#### [WHAT YOU WILL DO]
Restate each record word for word, from the first to the last.

#### [GIVEN DATA]

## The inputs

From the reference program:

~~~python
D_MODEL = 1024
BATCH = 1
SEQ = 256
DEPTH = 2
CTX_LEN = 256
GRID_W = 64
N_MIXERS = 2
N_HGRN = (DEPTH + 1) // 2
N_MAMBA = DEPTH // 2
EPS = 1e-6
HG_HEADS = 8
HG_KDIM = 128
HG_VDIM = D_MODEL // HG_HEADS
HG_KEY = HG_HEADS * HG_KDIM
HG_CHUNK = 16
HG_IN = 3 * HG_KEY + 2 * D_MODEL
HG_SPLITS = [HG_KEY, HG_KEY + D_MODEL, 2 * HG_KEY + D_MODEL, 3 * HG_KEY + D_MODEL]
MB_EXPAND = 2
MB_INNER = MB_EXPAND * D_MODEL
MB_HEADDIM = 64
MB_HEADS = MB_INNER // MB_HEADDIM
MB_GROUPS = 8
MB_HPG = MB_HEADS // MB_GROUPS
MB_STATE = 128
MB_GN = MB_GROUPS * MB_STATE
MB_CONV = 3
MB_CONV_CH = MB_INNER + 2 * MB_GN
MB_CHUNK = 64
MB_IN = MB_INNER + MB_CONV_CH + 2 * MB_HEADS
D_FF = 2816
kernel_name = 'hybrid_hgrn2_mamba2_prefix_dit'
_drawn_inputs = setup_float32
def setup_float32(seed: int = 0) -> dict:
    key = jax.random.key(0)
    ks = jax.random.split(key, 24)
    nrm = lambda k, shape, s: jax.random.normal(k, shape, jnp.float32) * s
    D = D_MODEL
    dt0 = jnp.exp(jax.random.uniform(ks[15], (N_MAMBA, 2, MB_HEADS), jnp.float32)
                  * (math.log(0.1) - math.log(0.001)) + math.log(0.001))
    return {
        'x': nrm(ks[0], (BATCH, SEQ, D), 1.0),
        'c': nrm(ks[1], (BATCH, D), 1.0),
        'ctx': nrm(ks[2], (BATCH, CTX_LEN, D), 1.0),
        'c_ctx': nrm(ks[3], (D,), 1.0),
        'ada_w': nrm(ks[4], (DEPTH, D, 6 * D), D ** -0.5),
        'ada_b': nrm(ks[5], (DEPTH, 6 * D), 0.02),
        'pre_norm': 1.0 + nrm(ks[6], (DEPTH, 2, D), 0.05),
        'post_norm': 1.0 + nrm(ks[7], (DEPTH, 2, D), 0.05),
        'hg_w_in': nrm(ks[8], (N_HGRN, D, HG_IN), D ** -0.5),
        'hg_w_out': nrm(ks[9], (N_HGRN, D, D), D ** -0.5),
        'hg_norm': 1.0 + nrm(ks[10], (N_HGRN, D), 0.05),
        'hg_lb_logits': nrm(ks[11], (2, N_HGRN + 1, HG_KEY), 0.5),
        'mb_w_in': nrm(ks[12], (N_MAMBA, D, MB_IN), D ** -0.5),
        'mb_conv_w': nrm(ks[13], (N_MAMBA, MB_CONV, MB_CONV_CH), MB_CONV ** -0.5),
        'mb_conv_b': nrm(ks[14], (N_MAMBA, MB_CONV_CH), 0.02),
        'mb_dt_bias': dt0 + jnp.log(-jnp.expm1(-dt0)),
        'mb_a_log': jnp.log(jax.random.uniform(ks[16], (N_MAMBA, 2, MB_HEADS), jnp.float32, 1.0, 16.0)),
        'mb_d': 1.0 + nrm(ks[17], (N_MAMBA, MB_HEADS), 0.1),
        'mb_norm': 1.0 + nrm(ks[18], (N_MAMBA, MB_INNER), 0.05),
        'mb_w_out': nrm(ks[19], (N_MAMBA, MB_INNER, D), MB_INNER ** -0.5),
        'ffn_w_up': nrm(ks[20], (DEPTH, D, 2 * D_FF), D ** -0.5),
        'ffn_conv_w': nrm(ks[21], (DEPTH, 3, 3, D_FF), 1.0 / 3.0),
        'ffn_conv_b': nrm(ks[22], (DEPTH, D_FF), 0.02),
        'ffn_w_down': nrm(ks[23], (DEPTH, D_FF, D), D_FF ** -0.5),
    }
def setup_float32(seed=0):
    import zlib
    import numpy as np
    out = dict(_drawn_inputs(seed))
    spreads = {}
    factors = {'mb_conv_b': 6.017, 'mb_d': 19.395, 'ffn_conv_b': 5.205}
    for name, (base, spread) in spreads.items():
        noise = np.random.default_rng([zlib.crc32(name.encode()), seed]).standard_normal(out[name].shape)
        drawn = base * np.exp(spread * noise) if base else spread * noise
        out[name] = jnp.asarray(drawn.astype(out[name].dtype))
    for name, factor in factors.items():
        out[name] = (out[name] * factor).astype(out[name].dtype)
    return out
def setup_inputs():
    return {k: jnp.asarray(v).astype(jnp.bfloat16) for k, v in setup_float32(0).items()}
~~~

#### [REPLY TO THE EXERCISE]
## The inputs

From the reference program:

~~~python
D_MODEL = 1024
BATCH = 1
SEQ = 256
DEPTH = 2
CTX_LEN = 256
GRID_W = 64
N_MIXERS = 2
N_HGRN = (DEPTH + 1) // 2
N_MAMBA = DEPTH // 2
EPS = 1e-6
HG_HEADS = 8
HG_KDIM = 128
HG_VDIM = D_MODEL // HG_HEADS
HG_KEY = HG_HEADS * HG_KDIM
HG_CHUNK = 16
HG_IN = 3 * HG_KEY + 2 * D_MODEL
HG_SPLITS = [HG_KEY, HG_KEY + D_MODEL, 2 * HG_KEY + D_MODEL, 3 * HG_KEY + D_MODEL]
MB_EXPAND = 2
MB_INNER = MB_EXPAND * D_MODEL
MB_HEADDIM = 64
MB_HEADS = MB_INNER // MB_HEADDIM
MB_GROUPS = 8
MB_HPG = MB_HEADS // MB_GROUPS
MB_STATE = 128
MB_GN = MB_GROUPS * MB_STATE
MB_CONV = 3
MB_CONV_CH = MB_INNER + 2 * MB_GN
MB_CHUNK = 64
MB_IN = MB_INNER + MB_CONV_CH + 2 * MB_HEADS
D_FF = 2816
kernel_name = 'hybrid_hgrn2_mamba2_prefix_dit'
_drawn_inputs = setup_float32
def setup_float32(seed: int = 0) -> dict:
    key = jax.random.key(0)
    ks = jax.random.split(key, 24)
    nrm = lambda k, shape, s: jax.random.normal(k, shape, jnp.float32) * s
    D = D_MODEL
    dt0 = jnp.exp(jax.random.uniform(ks[15], (N_MAMBA, 2, MB_HEADS), jnp.float32)
                  * (math.log(0.1) - math.log(0.001)) + math.log(0.001))
    return {
        'x': nrm(ks[0], (BATCH, SEQ, D), 1.0),
        'c': nrm(ks[1], (BATCH, D), 1.0),
        'ctx': nrm(ks[2], (BATCH, CTX_LEN, D), 1.0),
        'c_ctx': nrm(ks[3], (D,), 1.0),
        'ada_w': nrm(ks[4], (DEPTH, D, 6 * D), D ** -0.5),
        'ada_b': nrm(ks[5], (DEPTH, 6 * D), 0.02),
        'pre_norm': 1.0 + nrm(ks[6], (DEPTH, 2, D), 0.05),
        'post_norm': 1.0 + nrm(ks[7], (DEPTH, 2, D), 0.05),
        'hg_w_in': nrm(ks[8], (N_HGRN, D, HG_IN), D ** -0.5),
        'hg_w_out': nrm(ks[9], (N_HGRN, D, D), D ** -0.5),
        'hg_norm': 1.0 + nrm(ks[10], (N_HGRN, D), 0.05),
        'hg_lb_logits': nrm(ks[11], (2, N_HGRN + 1, HG_KEY), 0.5),
        'mb_w_in': nrm(ks[12], (N_MAMBA, D, MB_IN), D ** -0.5),
        'mb_conv_w': nrm(ks[13], (N_MAMBA, MB_CONV, MB_CONV_CH), MB_CONV ** -0.5),
        'mb_conv_b': nrm(ks[14], (N_MAMBA, MB_CONV_CH), 0.02),
        'mb_dt_bias': dt0 + jnp.log(-jnp.expm1(-dt0)),
        'mb_a_log': jnp.log(jax.random.uniform(ks[16], (N_MAMBA, 2, MB_HEADS), jnp.float32, 1.0, 16.0)),
        'mb_d': 1.0 + nrm(ks[17], (N_MAMBA, MB_HEADS), 0.1),
        'mb_norm': 1.0 + nrm(ks[18], (N_MAMBA, MB_INNER), 0.05),
        'mb_w_out': nrm(ks[19], (N_MAMBA, MB_INNER, D), MB_INNER ** -0.5),
        'ffn_w_up': nrm(ks[20], (DEPTH, D, 2 * D_FF), D ** -0.5),
        'ffn_conv_w': nrm(ks[21], (DEPTH, 3, 3, D_FF), 1.0 / 3.0),
        'ffn_conv_b': nrm(ks[22], (DEPTH, D_FF), 0.02),
        'ffn_w_down': nrm(ks[23], (DEPTH, D_FF, D), D_FF ** -0.5),
    }
def setup_float32(seed=0):
    import zlib
    import numpy as np
    out = dict(_drawn_inputs(seed))
    spreads = {}
    factors = {'mb_conv_b': 6.017, 'mb_d': 19.395, 'ffn_conv_b': 5.205}
    for name, (base, spread) in spreads.items():
        noise = np.random.default_rng([zlib.crc32(name.encode()), seed]).standard_normal(out[name].shape)
        drawn = base * np.exp(spread * noise) if base else spread * noise
        out[name] = jnp.asarray(drawn.astype(out[name].dtype))
    for name, factor in factors.items():
        out[name] = (out[name] * factor).astype(out[name].dtype)
    return out
def setup_inputs():
    return {k: jnp.asarray(v).astype(jnp.bfloat16) for k, v in setup_float32(0).items()}
~~~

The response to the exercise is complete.